## Task to carry out
Where a line in the records below includes "combined", pull that line out.

· · · · · · ·

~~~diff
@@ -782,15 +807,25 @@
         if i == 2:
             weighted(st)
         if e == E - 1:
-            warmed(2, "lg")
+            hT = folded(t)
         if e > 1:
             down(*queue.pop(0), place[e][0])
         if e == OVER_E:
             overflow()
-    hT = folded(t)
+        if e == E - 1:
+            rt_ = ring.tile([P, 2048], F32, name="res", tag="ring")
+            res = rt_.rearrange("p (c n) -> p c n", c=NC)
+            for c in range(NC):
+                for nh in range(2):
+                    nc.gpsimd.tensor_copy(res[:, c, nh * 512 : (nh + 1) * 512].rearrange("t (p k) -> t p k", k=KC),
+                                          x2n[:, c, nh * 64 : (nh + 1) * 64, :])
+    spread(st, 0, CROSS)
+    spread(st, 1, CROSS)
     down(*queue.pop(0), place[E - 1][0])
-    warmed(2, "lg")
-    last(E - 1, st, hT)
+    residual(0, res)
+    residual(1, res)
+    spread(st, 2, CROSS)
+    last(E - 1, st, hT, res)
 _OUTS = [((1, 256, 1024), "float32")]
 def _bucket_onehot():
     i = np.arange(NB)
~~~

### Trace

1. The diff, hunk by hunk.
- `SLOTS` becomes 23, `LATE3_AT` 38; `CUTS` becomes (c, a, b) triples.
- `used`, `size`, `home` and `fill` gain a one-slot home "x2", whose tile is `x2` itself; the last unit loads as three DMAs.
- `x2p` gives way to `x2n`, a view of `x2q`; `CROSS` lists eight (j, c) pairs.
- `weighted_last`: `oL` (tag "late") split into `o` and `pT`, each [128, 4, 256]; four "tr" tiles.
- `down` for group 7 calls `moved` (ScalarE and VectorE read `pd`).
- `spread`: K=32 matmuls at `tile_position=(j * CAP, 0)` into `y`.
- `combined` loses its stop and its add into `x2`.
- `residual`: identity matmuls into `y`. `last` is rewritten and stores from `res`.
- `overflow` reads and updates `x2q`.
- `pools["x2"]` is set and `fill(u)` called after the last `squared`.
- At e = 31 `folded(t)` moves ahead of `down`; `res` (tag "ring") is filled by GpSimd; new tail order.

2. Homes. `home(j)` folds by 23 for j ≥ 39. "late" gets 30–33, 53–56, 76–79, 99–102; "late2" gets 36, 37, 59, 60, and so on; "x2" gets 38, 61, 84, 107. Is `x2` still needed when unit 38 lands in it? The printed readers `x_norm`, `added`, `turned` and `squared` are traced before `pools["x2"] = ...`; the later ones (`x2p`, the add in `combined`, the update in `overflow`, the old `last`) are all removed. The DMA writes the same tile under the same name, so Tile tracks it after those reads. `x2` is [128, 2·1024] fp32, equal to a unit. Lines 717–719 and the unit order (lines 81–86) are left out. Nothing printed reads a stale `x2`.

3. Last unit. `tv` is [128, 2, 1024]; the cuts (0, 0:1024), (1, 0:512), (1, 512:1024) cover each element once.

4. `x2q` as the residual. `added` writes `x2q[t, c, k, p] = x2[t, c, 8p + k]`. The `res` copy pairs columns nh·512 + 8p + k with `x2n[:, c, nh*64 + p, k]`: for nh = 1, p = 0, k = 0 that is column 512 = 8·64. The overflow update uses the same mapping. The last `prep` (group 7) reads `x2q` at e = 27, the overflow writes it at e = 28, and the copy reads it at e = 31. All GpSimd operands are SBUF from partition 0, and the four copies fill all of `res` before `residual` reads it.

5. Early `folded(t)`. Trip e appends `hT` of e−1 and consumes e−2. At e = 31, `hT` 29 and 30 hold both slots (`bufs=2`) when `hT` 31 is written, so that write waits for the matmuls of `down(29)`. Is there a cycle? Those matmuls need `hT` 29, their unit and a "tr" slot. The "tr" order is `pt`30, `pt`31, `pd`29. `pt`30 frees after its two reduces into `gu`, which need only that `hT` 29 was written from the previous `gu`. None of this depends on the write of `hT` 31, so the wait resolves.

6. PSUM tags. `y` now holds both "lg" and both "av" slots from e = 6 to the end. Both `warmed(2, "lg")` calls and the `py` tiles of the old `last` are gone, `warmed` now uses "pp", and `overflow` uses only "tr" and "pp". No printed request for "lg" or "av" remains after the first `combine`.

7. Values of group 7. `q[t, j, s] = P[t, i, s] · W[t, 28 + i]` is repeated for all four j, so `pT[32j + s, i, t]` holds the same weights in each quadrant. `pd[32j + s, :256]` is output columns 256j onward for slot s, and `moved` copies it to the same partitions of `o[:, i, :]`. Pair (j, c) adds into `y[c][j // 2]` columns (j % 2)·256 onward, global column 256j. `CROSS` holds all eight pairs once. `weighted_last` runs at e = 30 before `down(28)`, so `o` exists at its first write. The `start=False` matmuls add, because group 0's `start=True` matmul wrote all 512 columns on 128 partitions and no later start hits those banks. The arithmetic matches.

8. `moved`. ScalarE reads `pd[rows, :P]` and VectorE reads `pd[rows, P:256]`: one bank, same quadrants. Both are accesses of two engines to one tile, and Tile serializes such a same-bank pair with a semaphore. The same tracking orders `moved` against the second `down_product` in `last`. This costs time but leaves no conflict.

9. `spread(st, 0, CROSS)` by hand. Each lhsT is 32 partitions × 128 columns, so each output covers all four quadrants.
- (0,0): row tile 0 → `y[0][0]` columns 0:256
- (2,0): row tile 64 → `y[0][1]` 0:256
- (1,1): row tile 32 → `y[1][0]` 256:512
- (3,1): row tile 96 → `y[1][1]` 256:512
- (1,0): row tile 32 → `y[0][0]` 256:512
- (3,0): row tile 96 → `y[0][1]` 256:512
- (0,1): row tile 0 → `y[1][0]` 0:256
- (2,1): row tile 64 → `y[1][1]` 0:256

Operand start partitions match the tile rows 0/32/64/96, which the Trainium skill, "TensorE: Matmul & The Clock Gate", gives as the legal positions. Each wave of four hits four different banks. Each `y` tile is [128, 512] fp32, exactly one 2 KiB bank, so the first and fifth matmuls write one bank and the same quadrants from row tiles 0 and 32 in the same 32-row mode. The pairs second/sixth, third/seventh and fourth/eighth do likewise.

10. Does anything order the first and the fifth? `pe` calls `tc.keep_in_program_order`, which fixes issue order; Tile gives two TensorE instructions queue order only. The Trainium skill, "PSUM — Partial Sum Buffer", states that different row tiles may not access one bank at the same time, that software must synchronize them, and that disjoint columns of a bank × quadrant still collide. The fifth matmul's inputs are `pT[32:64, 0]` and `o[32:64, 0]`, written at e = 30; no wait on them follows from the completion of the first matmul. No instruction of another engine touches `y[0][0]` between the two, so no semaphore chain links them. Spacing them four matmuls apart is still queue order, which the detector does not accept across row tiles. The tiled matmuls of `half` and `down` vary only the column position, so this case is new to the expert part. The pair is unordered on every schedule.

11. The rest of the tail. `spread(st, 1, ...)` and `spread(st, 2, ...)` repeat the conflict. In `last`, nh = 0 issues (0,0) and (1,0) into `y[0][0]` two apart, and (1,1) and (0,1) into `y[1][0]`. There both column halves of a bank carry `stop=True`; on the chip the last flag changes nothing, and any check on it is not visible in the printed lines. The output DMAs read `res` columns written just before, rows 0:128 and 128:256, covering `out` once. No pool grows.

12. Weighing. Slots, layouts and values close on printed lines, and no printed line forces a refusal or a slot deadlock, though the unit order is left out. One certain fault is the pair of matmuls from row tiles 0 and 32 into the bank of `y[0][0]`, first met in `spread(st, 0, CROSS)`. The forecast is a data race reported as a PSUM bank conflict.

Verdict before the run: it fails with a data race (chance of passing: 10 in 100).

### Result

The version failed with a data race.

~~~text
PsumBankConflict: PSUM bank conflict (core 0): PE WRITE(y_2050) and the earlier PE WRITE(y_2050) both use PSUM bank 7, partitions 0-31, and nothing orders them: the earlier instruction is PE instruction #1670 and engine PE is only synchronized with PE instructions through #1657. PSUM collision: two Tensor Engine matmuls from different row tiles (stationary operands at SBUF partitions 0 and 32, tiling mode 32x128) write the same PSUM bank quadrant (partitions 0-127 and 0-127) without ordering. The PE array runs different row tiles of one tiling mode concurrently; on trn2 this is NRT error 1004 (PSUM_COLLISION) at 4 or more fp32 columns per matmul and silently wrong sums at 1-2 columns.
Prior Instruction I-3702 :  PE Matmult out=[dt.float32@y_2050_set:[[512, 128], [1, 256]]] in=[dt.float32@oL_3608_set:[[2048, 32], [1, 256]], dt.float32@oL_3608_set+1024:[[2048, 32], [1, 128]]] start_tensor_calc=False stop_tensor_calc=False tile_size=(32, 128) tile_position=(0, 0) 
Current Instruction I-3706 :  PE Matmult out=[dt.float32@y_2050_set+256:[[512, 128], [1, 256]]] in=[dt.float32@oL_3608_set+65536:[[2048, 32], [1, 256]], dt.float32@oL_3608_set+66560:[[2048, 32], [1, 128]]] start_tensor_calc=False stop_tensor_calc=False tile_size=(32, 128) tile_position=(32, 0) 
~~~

· · · · · · ·

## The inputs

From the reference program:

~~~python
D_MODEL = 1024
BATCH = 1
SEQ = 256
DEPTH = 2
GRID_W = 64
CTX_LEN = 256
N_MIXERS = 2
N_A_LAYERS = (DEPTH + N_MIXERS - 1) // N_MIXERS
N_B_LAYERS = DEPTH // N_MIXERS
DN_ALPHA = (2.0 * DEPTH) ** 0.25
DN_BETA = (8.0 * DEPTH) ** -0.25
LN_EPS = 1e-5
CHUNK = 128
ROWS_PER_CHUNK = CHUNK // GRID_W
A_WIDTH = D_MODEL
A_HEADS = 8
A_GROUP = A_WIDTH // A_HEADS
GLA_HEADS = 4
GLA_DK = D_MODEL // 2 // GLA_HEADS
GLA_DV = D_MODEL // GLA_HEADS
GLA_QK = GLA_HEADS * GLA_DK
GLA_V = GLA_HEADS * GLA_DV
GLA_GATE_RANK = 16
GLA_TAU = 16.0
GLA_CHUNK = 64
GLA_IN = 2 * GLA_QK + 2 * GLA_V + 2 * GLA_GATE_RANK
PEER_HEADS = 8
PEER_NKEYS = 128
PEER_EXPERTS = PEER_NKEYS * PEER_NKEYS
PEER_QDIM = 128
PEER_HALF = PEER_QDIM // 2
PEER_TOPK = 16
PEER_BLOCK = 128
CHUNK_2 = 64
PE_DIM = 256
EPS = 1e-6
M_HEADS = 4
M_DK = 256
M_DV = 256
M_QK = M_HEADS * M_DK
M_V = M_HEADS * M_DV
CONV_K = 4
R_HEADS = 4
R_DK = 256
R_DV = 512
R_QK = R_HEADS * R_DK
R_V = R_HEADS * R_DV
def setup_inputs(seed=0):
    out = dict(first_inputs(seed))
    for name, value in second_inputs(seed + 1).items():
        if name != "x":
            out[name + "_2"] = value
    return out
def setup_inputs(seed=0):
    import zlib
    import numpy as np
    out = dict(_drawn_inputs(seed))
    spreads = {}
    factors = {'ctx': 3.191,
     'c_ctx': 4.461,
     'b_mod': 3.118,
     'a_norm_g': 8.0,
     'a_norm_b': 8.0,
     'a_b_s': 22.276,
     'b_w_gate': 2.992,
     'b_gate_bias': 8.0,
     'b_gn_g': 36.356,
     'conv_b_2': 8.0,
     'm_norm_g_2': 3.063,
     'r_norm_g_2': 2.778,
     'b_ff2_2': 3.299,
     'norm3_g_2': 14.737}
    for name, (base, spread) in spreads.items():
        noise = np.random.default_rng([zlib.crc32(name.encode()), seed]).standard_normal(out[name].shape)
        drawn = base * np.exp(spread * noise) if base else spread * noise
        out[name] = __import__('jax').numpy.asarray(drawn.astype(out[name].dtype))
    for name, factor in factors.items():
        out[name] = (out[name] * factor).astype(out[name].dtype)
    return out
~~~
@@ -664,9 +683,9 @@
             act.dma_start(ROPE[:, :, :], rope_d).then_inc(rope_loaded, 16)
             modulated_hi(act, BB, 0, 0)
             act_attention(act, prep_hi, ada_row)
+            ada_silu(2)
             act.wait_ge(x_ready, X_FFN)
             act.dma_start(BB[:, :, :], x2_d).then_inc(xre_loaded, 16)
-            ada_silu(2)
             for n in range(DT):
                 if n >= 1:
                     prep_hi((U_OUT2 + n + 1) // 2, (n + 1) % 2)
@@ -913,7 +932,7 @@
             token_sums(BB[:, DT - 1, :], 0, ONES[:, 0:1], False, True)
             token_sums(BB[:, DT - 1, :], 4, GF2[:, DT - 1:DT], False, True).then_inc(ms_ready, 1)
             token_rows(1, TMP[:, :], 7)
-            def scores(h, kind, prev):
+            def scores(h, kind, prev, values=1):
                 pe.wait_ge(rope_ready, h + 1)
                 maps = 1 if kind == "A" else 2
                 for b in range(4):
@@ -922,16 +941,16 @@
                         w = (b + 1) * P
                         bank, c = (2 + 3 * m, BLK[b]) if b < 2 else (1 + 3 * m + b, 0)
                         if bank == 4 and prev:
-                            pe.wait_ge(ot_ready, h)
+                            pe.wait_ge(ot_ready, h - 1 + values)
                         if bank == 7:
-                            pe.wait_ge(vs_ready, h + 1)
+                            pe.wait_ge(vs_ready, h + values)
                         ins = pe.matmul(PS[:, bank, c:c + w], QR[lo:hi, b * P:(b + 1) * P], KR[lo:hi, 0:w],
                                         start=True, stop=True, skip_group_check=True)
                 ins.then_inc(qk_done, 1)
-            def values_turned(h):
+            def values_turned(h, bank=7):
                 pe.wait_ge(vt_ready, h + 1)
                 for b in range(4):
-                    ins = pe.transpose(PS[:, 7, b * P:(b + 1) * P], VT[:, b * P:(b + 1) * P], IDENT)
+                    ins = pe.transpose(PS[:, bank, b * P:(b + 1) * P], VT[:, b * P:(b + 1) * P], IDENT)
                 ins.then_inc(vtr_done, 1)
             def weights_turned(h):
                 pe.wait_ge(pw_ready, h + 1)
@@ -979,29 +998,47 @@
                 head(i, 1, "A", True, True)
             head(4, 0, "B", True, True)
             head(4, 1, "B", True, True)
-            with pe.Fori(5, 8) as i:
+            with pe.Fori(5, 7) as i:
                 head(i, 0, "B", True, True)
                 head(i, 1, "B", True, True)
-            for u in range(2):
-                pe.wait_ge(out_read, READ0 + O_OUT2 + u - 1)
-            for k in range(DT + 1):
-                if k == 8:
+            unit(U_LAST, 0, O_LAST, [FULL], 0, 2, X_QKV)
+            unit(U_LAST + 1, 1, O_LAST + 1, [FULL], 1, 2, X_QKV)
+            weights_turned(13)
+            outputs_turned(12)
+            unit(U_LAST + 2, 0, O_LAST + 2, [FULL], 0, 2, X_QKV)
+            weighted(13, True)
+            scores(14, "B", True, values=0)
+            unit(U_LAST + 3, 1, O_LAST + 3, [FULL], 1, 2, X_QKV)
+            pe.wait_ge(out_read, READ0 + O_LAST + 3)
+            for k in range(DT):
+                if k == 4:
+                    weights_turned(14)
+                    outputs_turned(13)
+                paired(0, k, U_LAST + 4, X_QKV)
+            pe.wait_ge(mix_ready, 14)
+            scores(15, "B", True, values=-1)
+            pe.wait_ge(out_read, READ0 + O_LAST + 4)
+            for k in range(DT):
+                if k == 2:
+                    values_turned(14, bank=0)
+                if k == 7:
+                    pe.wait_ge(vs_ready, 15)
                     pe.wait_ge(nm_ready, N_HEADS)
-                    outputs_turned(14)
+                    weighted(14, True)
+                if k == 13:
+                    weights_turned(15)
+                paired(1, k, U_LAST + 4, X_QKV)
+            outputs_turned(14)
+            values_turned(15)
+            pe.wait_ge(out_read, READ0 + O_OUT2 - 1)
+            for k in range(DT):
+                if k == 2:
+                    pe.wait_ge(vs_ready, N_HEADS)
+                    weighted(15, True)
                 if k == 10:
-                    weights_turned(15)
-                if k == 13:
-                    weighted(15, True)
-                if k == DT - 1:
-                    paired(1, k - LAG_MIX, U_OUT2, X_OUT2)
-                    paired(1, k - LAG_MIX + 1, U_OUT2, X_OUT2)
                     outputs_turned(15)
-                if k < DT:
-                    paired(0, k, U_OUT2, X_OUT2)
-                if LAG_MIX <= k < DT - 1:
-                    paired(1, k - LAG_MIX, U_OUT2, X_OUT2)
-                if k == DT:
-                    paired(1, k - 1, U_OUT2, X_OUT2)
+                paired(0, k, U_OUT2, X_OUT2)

· · · · · · ·

## Result of this task
- `combined` loses its stop and its add into `x2`.
2. Homes. `home(j)` folds by 23 for j ≥ 39. "late" gets 30–33, 53–56, 76–79, 99–102; "late2" gets 36, 37, 59, 60, and so on; "x2" gets 38, 61, 84, 107. Is `x2` still needed when unit 38 lands in it? The printed readers `x_norm`, `added`, `turned` and `squared` are traced before `pools["x2"] = ...`; the later ones (`x2p`, the add in `combined`, the update in `overflow`, the old `last`) are all removed. The DMA writes the same tile under the same name, so Tile tracks it after those reads. `x2` is [128, 2·1024] fp32, equal to a unit. Lines 717–719 and the unit order (lines 81–86) are left out. Nothing printed reads a stale `x2`.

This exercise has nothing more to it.